*** DATASET ***

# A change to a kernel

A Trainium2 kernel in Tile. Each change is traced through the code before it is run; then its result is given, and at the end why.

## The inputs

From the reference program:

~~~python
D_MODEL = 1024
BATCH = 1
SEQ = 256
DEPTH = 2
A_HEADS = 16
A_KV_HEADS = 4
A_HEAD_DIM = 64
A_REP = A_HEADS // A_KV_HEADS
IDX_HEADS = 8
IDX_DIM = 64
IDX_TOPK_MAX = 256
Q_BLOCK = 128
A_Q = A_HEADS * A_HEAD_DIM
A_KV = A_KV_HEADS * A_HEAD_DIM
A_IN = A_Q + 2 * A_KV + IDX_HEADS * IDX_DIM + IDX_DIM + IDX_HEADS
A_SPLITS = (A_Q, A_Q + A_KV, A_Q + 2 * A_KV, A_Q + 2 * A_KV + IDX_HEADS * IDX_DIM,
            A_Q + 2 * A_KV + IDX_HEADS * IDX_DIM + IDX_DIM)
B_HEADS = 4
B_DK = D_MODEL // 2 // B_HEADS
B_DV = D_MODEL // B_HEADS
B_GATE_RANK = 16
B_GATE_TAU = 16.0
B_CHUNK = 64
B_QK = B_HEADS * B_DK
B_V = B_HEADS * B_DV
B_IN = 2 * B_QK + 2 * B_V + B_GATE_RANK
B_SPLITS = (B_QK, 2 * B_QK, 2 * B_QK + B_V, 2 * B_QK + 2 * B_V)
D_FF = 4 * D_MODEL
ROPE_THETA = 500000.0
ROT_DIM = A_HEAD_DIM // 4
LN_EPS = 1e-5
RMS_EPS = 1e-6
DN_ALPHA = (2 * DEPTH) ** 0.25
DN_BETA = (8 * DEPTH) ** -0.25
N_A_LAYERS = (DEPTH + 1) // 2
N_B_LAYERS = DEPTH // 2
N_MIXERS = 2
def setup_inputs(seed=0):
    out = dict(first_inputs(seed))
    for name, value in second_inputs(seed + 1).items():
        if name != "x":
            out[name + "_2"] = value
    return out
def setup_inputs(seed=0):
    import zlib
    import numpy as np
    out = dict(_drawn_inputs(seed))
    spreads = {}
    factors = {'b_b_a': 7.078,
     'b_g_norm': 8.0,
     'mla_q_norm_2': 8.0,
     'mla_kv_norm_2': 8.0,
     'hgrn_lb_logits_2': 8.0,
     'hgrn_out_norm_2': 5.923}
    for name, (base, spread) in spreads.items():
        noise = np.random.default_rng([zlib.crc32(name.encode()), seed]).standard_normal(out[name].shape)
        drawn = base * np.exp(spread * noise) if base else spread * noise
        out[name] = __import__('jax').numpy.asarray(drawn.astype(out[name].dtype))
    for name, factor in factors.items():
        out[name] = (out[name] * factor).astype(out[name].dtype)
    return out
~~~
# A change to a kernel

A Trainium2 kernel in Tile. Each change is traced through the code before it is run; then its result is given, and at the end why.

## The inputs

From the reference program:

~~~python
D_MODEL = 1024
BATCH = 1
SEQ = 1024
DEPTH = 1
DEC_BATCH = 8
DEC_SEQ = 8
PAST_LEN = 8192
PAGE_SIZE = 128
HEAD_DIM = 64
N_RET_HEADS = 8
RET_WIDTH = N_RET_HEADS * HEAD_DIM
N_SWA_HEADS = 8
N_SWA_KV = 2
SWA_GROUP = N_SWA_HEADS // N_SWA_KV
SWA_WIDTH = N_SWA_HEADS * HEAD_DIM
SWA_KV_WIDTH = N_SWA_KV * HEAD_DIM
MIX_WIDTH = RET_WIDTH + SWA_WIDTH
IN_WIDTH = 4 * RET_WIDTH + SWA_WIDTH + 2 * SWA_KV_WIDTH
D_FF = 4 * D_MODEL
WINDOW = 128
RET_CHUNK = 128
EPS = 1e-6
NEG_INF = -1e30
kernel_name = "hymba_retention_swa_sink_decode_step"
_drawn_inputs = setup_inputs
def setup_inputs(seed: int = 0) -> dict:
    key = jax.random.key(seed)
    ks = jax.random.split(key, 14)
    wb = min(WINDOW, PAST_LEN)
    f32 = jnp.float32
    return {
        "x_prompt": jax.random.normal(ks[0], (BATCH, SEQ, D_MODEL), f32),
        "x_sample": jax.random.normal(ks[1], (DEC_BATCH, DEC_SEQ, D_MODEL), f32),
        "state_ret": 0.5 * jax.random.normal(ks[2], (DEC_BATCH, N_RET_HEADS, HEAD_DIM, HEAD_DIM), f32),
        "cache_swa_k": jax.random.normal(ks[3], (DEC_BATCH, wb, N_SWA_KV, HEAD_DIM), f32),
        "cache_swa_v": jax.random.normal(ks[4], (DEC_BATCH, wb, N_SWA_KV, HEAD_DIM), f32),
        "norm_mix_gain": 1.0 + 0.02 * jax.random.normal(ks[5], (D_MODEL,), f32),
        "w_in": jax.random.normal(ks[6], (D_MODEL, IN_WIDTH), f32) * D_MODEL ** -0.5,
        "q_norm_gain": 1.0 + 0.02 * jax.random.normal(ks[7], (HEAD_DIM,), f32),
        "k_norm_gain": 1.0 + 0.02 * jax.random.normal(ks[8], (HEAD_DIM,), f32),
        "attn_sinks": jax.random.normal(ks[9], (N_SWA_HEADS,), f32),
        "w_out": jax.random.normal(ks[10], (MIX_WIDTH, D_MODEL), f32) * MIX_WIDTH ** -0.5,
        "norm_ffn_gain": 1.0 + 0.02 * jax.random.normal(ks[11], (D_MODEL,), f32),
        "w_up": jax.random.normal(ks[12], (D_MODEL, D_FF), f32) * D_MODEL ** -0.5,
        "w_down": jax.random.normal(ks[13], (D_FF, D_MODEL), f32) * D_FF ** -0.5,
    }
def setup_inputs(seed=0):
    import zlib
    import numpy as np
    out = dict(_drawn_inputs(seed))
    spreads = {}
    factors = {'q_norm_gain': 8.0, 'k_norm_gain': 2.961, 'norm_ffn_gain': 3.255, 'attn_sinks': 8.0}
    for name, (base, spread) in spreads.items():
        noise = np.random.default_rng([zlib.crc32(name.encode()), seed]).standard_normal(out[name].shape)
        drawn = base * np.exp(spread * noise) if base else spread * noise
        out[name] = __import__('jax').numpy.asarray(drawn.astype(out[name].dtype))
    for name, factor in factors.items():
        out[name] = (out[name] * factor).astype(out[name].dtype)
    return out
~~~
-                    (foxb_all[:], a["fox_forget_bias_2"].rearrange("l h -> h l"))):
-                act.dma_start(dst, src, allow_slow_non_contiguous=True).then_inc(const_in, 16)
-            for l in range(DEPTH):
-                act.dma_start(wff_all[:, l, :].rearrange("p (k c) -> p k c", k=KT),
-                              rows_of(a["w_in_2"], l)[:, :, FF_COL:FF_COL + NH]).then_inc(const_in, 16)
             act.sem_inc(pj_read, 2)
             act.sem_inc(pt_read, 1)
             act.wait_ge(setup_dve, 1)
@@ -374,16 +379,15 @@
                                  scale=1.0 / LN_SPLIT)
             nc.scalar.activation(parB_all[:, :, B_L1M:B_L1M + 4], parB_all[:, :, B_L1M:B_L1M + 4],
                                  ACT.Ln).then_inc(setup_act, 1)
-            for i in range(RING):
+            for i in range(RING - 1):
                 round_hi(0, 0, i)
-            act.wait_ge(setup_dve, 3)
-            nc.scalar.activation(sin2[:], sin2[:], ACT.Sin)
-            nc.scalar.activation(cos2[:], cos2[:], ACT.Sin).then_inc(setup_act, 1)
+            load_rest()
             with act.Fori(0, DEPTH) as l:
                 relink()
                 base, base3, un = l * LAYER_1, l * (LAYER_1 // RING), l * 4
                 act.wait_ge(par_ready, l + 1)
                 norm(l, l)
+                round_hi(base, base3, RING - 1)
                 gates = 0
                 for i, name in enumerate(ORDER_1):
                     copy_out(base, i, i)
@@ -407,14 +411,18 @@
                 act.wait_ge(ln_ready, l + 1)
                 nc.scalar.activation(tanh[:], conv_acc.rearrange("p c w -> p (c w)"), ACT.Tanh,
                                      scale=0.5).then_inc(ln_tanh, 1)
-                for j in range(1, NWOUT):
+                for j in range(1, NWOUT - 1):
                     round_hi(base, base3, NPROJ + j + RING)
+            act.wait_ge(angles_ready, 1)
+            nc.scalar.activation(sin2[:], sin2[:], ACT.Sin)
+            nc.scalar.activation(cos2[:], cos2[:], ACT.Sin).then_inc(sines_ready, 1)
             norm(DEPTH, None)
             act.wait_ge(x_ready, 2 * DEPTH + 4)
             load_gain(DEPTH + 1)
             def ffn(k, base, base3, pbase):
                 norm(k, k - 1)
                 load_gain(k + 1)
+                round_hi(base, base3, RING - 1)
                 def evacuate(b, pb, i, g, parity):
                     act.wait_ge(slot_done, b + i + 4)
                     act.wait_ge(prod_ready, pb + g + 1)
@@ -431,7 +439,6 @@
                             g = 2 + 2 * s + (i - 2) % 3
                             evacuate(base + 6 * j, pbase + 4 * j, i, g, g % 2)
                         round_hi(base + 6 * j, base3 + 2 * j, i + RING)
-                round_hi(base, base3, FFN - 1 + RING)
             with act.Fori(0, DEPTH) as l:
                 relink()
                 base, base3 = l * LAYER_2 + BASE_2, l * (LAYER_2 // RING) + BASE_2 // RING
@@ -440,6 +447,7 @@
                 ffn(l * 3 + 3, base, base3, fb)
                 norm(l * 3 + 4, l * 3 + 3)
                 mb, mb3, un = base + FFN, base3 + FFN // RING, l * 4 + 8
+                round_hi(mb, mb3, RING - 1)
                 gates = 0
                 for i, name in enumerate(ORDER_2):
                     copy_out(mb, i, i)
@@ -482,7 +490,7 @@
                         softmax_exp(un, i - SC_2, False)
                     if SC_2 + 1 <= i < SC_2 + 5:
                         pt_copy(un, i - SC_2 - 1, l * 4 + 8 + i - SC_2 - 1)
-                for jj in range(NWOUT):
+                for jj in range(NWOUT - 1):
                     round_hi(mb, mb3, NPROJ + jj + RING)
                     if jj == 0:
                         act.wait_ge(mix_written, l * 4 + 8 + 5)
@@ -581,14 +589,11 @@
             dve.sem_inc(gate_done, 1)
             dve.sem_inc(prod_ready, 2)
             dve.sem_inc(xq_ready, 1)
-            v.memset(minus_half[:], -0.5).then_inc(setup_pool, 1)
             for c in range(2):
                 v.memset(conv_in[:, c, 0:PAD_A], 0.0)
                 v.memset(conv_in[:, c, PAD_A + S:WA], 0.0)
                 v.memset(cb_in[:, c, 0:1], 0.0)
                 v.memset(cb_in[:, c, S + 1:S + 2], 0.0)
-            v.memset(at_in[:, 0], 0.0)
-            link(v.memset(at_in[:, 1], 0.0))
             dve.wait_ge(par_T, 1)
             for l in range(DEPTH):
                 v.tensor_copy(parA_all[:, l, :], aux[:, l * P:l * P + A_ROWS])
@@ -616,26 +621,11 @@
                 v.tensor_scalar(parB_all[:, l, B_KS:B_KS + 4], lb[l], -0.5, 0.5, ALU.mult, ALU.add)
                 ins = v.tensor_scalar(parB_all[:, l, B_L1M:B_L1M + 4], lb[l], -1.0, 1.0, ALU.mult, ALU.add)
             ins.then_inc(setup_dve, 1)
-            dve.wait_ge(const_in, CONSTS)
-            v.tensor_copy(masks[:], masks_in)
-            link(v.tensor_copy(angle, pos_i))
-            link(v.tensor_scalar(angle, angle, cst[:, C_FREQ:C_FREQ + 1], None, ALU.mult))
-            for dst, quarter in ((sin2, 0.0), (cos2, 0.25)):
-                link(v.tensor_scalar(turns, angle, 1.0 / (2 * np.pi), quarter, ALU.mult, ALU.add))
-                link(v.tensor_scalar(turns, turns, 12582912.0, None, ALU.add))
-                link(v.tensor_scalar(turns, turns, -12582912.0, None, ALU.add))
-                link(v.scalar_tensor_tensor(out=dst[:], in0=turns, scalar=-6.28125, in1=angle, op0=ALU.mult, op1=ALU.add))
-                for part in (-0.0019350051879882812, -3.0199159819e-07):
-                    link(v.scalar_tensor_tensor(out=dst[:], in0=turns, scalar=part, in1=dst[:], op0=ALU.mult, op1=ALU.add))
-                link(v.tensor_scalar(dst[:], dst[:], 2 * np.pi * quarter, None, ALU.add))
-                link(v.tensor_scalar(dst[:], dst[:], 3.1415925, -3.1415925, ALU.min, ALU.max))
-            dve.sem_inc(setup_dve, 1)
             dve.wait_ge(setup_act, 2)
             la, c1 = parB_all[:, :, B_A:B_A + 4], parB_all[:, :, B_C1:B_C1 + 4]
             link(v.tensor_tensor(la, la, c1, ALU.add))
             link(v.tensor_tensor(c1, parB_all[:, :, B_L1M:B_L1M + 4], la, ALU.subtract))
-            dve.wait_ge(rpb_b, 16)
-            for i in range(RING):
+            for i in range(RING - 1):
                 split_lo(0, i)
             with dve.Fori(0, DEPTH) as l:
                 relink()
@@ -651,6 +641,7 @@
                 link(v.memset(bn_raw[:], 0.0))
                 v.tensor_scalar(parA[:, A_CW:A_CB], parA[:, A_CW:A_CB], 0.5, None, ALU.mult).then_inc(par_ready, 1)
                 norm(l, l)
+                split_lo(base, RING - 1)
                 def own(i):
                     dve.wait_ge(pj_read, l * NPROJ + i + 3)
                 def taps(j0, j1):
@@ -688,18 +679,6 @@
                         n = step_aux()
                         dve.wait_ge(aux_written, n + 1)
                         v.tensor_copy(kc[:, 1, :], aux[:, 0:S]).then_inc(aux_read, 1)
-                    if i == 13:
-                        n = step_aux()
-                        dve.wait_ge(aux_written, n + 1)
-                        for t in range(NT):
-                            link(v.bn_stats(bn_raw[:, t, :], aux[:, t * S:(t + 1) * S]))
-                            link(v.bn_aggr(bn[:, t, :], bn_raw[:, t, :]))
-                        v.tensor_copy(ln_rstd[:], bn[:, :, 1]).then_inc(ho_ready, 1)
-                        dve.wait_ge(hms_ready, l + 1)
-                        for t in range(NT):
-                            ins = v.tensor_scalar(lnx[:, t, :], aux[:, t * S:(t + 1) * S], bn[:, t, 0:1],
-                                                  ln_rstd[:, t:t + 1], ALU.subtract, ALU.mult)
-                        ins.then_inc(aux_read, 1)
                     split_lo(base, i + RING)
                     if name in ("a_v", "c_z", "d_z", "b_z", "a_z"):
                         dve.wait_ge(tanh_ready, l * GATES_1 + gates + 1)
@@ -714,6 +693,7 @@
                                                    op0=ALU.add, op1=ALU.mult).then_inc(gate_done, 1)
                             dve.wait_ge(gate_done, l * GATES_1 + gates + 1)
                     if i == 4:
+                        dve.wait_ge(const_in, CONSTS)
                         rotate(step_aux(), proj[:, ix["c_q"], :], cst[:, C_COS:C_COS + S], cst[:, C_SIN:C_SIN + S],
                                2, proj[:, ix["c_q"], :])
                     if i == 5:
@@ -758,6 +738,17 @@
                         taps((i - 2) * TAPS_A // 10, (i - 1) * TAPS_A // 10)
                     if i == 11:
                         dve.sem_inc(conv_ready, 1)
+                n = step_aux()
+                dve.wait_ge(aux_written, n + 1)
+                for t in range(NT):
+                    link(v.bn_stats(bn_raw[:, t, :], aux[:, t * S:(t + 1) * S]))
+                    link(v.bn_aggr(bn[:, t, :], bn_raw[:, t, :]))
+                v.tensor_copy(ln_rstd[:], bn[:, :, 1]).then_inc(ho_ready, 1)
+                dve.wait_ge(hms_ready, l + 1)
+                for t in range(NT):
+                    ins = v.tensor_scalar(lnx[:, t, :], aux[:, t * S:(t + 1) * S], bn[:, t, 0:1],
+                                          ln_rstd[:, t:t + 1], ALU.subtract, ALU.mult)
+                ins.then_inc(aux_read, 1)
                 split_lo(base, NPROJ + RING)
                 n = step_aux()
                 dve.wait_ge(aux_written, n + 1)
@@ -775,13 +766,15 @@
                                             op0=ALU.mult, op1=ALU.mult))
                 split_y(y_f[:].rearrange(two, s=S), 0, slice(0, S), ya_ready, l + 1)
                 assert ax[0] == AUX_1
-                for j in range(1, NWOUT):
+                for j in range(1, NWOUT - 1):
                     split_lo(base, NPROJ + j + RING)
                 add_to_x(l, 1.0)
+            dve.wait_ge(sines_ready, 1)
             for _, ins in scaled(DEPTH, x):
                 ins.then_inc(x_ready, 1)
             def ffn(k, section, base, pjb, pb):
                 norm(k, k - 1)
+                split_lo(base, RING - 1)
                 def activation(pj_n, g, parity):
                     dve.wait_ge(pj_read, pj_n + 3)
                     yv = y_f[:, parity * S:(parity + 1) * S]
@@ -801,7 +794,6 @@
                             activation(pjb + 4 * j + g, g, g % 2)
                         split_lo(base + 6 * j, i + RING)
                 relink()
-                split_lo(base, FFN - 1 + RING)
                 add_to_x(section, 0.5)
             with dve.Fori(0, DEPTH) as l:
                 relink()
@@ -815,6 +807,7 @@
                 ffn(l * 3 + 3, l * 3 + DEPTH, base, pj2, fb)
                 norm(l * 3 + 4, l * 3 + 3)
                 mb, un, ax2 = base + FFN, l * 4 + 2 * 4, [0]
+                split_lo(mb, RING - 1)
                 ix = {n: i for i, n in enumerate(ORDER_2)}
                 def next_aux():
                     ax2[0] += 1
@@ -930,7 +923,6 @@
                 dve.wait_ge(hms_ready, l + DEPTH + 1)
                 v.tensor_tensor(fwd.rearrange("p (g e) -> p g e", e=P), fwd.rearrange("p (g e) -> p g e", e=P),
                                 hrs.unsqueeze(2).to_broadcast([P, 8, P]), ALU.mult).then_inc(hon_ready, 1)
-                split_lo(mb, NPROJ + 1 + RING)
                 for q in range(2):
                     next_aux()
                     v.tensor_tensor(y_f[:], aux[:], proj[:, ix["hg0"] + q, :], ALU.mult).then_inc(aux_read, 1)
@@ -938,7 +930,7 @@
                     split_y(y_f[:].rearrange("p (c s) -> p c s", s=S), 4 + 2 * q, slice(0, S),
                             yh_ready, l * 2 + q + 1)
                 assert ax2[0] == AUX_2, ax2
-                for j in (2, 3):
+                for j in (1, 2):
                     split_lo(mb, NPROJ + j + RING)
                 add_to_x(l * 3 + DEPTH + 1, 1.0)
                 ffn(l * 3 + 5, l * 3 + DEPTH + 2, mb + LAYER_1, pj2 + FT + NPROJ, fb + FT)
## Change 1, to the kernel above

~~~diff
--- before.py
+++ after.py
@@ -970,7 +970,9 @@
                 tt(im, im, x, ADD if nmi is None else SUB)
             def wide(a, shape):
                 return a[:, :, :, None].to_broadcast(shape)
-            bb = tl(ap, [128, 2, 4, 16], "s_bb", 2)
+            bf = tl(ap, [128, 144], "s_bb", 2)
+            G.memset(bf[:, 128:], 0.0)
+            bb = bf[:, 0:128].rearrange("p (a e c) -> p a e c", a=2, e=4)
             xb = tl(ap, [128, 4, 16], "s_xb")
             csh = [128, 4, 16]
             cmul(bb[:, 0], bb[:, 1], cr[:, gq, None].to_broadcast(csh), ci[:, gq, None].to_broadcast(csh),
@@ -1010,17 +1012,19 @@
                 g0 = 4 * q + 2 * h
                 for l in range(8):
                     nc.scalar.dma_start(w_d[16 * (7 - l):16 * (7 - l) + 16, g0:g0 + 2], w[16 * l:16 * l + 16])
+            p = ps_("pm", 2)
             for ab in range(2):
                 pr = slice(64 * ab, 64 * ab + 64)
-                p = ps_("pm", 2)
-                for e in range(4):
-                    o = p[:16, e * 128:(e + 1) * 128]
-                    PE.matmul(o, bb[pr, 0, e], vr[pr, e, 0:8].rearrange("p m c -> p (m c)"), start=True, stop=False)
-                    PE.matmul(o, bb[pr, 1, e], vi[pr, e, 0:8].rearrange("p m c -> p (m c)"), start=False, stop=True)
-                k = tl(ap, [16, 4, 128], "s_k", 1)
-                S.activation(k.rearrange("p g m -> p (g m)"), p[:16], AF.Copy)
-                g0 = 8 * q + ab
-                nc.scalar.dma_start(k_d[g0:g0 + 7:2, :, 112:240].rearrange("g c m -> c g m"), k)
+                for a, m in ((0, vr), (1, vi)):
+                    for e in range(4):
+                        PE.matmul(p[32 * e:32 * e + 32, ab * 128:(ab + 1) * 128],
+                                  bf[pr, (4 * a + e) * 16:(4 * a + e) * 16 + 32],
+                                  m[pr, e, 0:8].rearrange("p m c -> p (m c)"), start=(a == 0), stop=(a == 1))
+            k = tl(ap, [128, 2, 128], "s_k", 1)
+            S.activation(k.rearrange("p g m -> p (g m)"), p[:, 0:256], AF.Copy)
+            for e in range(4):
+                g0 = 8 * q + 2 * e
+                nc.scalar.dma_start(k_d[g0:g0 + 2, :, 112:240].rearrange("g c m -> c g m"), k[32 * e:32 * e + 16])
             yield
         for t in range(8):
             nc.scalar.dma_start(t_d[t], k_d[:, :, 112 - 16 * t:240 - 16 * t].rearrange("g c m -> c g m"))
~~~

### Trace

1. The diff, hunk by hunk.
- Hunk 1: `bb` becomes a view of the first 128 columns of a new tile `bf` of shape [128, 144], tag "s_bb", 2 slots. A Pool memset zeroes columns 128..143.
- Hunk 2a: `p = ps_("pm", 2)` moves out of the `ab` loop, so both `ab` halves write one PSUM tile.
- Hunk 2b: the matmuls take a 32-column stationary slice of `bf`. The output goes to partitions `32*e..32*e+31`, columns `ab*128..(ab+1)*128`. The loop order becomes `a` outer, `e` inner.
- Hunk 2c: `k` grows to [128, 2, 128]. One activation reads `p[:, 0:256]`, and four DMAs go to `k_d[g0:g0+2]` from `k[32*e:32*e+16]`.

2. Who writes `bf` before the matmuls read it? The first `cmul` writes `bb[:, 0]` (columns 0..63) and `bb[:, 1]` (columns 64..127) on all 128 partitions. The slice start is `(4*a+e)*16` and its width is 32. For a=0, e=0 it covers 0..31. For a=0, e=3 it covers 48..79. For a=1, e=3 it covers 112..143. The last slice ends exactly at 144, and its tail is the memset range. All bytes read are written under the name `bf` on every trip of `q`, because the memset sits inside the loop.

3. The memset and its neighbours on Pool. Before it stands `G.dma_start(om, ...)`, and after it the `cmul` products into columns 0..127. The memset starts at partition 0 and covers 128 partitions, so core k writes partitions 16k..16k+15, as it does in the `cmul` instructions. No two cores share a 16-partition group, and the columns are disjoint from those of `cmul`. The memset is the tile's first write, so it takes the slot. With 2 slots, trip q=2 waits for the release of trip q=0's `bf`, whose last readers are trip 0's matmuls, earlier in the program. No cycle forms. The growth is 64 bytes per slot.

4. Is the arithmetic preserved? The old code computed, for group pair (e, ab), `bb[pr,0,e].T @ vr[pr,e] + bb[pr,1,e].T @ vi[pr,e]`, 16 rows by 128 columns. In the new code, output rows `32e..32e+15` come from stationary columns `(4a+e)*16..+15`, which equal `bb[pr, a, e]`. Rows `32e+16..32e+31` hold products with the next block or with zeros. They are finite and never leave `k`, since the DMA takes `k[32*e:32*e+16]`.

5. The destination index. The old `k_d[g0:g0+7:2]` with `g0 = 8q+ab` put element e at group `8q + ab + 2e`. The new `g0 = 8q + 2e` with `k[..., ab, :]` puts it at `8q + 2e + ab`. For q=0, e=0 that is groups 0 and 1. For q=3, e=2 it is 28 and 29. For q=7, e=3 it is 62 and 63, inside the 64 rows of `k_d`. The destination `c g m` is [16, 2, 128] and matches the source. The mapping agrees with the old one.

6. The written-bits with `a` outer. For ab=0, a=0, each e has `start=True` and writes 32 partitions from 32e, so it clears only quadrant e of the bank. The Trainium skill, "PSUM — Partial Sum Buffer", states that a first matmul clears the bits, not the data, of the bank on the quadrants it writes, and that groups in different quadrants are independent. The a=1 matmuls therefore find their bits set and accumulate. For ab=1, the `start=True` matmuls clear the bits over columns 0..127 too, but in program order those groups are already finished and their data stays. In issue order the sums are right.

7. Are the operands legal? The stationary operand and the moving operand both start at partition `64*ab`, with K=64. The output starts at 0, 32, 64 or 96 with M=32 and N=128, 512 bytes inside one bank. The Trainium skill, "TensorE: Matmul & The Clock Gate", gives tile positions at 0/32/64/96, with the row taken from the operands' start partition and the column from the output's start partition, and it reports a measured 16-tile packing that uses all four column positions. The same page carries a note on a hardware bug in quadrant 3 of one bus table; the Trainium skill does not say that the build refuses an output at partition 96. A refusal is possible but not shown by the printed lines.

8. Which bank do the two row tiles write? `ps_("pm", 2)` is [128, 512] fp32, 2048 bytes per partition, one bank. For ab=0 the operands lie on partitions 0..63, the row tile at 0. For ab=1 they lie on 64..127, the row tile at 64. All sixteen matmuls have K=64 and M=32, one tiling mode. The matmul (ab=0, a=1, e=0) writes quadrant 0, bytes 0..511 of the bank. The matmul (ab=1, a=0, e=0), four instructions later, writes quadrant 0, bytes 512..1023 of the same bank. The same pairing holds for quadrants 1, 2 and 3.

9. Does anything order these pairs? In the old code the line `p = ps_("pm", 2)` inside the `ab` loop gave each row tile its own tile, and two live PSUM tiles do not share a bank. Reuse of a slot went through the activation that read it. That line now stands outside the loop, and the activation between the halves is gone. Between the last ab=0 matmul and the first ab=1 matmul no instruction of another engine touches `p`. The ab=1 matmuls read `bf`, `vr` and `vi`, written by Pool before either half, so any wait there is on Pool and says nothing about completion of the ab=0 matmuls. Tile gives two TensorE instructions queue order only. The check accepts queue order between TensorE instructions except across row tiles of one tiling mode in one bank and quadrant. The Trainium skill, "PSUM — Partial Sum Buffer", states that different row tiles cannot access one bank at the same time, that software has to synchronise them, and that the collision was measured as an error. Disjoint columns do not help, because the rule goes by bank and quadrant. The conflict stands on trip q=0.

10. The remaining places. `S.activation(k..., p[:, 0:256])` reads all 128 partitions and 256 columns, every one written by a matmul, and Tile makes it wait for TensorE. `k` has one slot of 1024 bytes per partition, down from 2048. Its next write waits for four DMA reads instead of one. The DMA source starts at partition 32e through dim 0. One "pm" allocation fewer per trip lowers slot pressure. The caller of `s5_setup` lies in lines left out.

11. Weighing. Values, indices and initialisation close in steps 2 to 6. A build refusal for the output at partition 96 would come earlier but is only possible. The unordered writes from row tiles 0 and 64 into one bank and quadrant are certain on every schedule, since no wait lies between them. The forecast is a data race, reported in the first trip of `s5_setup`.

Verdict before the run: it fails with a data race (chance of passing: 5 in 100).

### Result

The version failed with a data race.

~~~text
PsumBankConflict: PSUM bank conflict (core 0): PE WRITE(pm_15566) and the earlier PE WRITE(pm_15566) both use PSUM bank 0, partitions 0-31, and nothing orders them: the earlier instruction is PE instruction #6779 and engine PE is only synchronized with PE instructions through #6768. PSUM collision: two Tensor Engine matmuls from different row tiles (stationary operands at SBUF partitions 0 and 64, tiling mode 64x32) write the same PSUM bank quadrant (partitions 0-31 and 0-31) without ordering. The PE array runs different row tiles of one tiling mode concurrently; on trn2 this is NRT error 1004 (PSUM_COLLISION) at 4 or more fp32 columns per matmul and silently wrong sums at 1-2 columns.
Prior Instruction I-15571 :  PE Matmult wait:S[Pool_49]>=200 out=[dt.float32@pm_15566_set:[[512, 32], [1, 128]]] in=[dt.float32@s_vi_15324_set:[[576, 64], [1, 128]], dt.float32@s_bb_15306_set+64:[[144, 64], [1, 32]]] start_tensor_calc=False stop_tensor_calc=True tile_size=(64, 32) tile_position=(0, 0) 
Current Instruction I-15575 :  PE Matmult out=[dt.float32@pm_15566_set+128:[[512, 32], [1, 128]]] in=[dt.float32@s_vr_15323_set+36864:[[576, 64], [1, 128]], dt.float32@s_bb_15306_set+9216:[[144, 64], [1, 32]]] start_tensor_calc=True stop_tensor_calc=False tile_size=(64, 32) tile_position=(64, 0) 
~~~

***

__WHAT TO PRODUCE__
Will you return exactly the lines above from the one with "SWA_GROUP = N_SWA_HEADS // N_SWA_KV" down to the one with "def setup_inputs(seed: int", counting both as part of the range?

__RESPONSE BOX__
SWA_GROUP = N_SWA_HEADS // N_SWA_KV
SWA_WIDTH = N_SWA_HEADS * HEAD_DIM
SWA_KV_WIDTH = N_SWA_KV * HEAD_DIM
MIX_WIDTH = RET_WIDTH + SWA_WIDTH
IN_WIDTH = 4 * RET_WIDTH + SWA_WIDTH + 2 * SWA_KV_WIDTH
D_FF = 4 * D_MODEL
WINDOW = 128
RET_CHUNK = 128
EPS = 1e-6
NEG_INF = -1e30
kernel_name = "hymba_retention_swa_sink_decode_step"
_drawn_inputs = setup_inputs
def setup_inputs(seed: int = 0) -> dict:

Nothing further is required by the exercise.